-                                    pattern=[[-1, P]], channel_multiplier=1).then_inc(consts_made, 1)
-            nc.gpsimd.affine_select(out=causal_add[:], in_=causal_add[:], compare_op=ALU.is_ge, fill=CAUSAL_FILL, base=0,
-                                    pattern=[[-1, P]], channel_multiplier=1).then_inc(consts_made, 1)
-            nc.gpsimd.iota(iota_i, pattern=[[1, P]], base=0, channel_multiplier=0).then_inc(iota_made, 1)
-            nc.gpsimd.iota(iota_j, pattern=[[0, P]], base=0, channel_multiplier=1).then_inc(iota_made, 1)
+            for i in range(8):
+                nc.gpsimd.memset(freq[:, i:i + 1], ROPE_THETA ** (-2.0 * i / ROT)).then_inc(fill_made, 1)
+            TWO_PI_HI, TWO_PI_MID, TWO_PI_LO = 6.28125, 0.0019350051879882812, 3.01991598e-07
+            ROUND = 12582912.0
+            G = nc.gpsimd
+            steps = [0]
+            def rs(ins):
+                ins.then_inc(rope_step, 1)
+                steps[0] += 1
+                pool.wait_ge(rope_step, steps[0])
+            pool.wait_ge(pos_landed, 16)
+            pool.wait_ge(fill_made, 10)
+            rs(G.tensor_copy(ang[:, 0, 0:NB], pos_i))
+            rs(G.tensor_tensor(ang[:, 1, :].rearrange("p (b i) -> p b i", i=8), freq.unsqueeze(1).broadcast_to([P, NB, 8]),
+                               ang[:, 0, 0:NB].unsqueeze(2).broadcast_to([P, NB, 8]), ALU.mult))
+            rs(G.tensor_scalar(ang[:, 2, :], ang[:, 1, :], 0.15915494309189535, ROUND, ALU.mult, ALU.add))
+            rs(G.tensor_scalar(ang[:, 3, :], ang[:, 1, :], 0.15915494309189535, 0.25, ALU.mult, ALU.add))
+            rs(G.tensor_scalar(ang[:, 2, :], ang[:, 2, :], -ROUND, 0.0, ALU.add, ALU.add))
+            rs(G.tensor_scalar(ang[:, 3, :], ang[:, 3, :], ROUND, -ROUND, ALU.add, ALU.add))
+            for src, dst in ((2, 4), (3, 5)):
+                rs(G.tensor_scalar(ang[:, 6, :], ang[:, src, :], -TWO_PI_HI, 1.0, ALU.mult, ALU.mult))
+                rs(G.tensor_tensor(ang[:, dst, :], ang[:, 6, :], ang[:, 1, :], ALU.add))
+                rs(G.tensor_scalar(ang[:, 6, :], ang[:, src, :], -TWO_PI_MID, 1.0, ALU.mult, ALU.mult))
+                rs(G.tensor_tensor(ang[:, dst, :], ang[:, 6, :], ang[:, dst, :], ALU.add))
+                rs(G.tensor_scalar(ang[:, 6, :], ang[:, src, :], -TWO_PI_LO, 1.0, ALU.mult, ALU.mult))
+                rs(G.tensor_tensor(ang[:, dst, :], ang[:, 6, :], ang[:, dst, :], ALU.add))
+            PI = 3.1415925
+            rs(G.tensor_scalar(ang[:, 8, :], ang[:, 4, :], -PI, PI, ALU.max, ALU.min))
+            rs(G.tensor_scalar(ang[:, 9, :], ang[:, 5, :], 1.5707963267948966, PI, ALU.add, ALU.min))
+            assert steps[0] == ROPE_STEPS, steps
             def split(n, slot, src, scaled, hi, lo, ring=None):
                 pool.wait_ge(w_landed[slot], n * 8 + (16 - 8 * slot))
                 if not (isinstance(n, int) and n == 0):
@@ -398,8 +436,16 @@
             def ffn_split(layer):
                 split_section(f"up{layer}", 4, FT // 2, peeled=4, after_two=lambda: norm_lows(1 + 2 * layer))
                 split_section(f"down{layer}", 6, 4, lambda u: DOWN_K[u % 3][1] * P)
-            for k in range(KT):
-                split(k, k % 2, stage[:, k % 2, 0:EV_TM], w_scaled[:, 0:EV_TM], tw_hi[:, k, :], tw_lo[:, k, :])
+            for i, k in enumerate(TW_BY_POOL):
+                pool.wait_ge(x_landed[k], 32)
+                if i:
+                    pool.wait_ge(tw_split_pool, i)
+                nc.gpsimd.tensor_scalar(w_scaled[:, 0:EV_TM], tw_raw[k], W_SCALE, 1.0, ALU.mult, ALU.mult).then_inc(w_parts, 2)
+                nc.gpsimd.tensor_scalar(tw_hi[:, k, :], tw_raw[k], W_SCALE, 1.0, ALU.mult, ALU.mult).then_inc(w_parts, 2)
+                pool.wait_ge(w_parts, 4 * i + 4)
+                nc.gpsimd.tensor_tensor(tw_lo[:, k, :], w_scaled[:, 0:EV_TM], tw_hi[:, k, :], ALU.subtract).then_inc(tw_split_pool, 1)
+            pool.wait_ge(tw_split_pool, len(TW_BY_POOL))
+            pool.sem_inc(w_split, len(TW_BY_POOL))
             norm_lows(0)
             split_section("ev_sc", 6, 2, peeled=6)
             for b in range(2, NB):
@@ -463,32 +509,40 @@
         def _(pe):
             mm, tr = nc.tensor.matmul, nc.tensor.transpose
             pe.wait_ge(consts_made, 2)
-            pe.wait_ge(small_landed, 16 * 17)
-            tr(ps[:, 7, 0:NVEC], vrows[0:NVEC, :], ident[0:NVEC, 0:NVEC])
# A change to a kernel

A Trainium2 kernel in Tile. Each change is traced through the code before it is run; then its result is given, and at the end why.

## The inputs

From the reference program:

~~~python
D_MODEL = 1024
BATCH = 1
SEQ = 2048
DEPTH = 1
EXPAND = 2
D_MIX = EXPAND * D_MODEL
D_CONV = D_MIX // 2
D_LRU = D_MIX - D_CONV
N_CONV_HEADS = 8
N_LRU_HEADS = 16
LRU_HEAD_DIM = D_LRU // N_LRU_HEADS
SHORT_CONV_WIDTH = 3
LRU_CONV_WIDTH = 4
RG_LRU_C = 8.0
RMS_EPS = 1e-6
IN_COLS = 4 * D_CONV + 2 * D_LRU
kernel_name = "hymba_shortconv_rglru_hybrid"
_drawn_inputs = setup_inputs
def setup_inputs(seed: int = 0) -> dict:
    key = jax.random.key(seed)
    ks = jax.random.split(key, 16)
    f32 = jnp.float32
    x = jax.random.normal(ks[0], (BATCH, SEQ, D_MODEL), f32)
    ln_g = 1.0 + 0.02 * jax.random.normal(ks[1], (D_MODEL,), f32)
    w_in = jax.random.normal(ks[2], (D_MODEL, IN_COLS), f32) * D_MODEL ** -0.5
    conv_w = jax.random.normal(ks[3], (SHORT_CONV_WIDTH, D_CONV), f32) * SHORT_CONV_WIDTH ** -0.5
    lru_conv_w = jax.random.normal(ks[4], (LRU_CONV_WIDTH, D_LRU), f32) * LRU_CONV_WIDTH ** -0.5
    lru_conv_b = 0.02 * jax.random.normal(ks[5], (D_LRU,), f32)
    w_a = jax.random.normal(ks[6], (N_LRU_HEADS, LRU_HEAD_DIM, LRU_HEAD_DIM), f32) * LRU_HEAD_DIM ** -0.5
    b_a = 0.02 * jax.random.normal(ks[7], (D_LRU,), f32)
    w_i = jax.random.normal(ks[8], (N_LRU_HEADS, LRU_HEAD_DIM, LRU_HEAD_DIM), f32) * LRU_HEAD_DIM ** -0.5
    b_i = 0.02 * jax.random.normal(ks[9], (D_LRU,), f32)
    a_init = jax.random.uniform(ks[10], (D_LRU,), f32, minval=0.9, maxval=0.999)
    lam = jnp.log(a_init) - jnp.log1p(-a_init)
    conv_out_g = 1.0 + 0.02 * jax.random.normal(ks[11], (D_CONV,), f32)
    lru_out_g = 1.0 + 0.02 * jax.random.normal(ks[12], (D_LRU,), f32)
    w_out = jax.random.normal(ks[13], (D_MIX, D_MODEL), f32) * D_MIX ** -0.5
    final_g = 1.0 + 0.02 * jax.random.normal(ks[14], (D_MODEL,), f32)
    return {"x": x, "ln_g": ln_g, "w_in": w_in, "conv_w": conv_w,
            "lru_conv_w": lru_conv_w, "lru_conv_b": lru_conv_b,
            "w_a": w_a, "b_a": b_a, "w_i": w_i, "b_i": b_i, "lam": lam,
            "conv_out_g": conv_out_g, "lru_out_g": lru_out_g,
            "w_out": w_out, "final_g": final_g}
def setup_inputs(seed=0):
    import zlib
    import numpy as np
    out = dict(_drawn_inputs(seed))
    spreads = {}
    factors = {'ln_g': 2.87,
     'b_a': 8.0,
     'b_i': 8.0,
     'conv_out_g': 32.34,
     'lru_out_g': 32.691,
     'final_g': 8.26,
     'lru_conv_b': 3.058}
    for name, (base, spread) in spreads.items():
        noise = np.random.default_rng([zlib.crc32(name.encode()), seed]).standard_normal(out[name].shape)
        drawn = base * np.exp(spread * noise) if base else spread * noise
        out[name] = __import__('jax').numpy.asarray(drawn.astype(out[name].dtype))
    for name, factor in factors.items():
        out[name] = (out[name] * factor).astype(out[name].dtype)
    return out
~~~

> **Exercise**
In the records above, each line with the string "base" should be copied.

> **Task answer**
-            nc.gpsimd.affine_select(out=causal_add[:], in_=causal_add[:], compare_op=ALU.is_ge, fill=CAUSAL_FILL, base=0,
-            nc.gpsimd.iota(iota_i, pattern=[[1, P]], base=0, channel_multiplier=0).then_inc(iota_made, 1)
-            nc.gpsimd.iota(iota_j, pattern=[[0, P]], base=0, channel_multiplier=1).then_inc(iota_made, 1)
    for name, (base, spread) in spreads.items():
        drawn = base * np.exp(spread * noise) if base else spread * noise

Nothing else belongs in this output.